Brief =
Records follow. Select each line holding "while".
*** Data in this exercise ***
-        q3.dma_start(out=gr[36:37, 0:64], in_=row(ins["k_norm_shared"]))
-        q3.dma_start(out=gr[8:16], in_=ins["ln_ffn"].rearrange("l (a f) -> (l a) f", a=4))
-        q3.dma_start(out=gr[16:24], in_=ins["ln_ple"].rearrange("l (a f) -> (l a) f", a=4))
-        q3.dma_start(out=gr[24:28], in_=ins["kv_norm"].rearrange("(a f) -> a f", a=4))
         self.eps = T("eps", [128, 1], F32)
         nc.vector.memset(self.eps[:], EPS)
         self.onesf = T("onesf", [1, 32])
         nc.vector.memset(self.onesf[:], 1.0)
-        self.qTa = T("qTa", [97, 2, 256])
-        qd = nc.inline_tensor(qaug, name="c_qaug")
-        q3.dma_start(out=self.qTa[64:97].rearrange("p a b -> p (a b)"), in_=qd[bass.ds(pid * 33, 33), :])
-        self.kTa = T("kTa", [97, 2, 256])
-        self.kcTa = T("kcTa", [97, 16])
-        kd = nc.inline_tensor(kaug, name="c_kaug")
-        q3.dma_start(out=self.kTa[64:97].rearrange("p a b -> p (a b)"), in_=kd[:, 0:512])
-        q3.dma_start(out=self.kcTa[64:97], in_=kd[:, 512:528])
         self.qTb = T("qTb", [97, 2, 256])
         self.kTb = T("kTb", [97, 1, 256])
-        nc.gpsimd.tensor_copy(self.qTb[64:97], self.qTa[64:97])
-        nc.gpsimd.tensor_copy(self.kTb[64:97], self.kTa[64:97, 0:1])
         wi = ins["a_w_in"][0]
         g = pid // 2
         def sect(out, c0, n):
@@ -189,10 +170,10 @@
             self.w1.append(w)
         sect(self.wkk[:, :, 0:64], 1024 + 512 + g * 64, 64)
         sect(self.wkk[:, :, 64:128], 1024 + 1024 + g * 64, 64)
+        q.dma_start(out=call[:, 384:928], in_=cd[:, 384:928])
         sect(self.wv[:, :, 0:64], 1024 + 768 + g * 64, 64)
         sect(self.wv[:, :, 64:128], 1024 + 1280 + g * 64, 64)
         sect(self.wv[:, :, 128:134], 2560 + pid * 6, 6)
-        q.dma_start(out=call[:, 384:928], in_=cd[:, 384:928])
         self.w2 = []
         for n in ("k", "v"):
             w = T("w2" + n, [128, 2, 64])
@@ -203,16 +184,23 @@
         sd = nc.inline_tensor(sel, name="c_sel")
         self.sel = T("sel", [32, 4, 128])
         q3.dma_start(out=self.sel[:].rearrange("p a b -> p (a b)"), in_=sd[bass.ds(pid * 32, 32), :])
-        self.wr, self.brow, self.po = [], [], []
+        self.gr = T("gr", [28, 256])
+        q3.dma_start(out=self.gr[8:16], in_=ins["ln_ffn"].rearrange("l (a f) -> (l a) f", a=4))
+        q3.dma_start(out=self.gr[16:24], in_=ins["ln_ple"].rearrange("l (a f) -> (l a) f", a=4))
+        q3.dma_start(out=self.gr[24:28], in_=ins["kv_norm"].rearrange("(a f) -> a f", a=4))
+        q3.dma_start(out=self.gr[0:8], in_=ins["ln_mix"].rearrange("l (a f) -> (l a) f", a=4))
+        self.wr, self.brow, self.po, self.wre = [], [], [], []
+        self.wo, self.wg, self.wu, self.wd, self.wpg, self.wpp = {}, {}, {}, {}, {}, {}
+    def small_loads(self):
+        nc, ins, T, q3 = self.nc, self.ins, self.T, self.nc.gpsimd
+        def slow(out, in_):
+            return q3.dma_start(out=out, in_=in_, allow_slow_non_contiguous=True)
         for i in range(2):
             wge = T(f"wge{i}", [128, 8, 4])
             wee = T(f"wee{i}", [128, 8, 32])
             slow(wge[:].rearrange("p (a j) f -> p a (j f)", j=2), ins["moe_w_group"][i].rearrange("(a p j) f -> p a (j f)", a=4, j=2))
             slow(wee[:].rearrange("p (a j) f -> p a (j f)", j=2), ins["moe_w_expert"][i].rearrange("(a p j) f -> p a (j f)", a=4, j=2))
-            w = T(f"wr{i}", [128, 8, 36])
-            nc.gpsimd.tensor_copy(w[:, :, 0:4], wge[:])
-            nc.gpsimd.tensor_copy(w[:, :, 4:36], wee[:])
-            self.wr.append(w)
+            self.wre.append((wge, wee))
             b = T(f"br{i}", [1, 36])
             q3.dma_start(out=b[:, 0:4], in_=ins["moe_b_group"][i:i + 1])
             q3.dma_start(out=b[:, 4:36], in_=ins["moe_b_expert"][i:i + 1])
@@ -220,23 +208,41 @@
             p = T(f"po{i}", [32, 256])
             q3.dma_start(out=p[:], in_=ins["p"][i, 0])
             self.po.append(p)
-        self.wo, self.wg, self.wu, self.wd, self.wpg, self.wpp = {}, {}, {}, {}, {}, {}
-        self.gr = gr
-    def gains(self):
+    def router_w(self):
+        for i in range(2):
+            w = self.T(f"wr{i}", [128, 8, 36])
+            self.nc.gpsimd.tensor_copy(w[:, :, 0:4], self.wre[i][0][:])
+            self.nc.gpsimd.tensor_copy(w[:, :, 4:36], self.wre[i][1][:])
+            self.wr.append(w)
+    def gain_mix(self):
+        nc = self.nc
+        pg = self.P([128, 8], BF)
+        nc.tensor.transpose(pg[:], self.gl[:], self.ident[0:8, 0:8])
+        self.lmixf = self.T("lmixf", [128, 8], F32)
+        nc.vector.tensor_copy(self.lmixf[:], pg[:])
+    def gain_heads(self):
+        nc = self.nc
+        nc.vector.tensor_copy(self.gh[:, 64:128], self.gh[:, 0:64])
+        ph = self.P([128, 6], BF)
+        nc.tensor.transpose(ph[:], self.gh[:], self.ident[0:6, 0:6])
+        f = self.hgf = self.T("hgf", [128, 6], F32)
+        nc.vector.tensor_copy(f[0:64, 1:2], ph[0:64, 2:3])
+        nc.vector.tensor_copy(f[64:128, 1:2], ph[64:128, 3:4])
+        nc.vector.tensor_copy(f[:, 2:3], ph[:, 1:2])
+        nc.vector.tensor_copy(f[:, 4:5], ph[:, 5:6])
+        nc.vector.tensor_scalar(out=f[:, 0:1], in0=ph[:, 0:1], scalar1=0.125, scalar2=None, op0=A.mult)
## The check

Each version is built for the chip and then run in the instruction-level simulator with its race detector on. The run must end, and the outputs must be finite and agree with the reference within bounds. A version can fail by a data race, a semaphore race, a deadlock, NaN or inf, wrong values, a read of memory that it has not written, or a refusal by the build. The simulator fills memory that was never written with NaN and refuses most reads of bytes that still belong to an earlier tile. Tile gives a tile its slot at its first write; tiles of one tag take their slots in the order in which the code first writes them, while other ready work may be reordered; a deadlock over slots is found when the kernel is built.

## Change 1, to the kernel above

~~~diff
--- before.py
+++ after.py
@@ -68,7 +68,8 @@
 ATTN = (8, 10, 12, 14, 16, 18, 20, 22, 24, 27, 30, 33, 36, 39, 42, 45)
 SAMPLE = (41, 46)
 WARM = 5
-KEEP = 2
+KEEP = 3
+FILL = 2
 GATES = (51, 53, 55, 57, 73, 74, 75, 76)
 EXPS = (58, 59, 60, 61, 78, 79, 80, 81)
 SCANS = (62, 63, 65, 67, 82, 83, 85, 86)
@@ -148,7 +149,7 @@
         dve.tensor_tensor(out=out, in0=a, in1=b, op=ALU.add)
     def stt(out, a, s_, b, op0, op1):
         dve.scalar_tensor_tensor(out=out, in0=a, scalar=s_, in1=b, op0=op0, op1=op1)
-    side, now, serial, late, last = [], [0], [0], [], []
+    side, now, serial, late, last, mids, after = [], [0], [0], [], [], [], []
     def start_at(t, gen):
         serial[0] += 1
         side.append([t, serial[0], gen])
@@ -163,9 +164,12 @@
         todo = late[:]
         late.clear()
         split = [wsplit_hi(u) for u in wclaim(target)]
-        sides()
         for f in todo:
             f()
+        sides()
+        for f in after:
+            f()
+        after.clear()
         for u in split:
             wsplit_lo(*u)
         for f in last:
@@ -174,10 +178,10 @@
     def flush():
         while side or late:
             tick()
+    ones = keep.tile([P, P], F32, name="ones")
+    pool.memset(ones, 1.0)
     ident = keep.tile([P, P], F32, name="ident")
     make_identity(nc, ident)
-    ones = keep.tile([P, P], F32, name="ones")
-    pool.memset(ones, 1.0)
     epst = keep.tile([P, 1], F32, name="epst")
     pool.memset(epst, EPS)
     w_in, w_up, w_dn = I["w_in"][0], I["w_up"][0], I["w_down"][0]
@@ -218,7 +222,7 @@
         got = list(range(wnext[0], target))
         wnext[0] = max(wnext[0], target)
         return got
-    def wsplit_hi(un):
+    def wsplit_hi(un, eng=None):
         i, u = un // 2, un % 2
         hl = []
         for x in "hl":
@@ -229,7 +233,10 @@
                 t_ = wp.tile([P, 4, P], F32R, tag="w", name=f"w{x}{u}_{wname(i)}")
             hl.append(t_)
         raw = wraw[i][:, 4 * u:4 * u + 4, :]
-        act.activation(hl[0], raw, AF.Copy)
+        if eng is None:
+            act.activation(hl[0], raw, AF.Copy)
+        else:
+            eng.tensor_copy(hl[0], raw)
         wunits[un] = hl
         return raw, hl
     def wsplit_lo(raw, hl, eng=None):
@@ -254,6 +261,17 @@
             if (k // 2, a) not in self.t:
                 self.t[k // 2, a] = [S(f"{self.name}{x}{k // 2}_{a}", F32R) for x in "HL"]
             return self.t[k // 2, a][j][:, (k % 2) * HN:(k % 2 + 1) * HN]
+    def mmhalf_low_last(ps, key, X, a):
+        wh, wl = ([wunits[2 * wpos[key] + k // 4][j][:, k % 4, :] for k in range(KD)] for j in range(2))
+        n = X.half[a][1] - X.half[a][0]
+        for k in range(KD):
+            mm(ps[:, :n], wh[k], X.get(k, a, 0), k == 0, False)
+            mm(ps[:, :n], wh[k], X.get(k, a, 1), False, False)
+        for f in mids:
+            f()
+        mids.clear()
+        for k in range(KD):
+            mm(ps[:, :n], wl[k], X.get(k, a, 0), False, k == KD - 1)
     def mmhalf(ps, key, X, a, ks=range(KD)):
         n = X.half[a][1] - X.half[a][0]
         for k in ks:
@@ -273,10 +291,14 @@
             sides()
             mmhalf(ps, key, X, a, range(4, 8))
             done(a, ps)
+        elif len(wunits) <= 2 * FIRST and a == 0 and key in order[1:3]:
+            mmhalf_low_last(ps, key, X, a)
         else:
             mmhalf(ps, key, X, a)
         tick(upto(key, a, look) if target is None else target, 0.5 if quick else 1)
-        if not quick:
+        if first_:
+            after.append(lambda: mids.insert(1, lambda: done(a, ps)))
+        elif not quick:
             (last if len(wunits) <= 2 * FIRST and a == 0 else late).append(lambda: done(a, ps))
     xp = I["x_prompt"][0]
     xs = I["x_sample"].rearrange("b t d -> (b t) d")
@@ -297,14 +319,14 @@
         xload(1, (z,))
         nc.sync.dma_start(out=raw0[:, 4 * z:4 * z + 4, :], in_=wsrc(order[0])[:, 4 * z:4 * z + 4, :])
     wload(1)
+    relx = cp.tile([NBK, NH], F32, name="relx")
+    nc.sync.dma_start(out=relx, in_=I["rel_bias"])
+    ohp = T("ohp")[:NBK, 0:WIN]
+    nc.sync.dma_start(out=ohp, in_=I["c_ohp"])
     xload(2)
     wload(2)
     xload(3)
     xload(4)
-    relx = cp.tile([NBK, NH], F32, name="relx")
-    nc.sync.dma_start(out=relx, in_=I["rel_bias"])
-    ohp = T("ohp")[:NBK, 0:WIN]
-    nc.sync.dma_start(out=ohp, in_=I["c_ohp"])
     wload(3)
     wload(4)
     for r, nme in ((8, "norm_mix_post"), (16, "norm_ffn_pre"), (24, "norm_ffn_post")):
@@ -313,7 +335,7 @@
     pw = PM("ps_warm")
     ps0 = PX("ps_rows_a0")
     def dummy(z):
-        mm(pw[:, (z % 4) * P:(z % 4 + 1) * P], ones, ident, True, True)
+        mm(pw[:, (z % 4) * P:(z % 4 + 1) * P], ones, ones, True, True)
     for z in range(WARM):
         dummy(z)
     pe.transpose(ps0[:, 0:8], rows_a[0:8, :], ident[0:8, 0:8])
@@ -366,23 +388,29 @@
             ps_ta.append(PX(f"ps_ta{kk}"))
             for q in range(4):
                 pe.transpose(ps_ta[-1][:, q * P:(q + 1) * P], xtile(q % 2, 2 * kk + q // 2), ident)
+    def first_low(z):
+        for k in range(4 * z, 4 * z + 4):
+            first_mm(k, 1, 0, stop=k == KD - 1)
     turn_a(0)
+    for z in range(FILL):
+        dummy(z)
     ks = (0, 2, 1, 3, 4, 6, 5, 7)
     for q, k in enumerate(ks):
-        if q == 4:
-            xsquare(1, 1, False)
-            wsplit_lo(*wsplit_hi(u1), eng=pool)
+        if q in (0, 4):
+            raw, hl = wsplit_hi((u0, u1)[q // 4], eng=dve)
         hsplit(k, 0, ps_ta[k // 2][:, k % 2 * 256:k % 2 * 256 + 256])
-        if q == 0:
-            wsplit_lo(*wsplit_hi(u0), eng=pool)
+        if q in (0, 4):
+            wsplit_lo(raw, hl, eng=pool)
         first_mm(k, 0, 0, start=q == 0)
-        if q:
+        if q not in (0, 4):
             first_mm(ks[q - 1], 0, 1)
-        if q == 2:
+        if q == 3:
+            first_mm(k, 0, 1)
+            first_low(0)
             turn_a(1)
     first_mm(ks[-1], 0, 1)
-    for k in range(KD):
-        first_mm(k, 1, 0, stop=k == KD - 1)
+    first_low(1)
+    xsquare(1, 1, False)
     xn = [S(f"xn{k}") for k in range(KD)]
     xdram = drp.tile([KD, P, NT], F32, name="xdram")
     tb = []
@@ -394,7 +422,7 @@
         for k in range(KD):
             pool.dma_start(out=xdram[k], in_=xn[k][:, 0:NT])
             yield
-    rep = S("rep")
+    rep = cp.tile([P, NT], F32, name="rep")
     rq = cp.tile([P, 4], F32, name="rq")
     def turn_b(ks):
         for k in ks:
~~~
*** End of Data in this exercise ***
Finished exercise =
Each version is built for the chip and then run in the instruction-level simulator with its race detector on. The run must end, and the outputs must be finite and agree with the reference within bounds. A version can fail by a data race, a semaphore race, a deadlock, NaN or inf, wrong values, a read of memory that it has not written, or a refusal by the build. The simulator fills memory that was never written with NaN and refuses most reads of bytes that still belong to an earlier tile. Tile gives a tile its slot at its first write; tiles of one tag take their slots in the order in which the code first writes them, while other ready work may be reordered; a deadlock over slots is found when the kernel is built.
         while side or late:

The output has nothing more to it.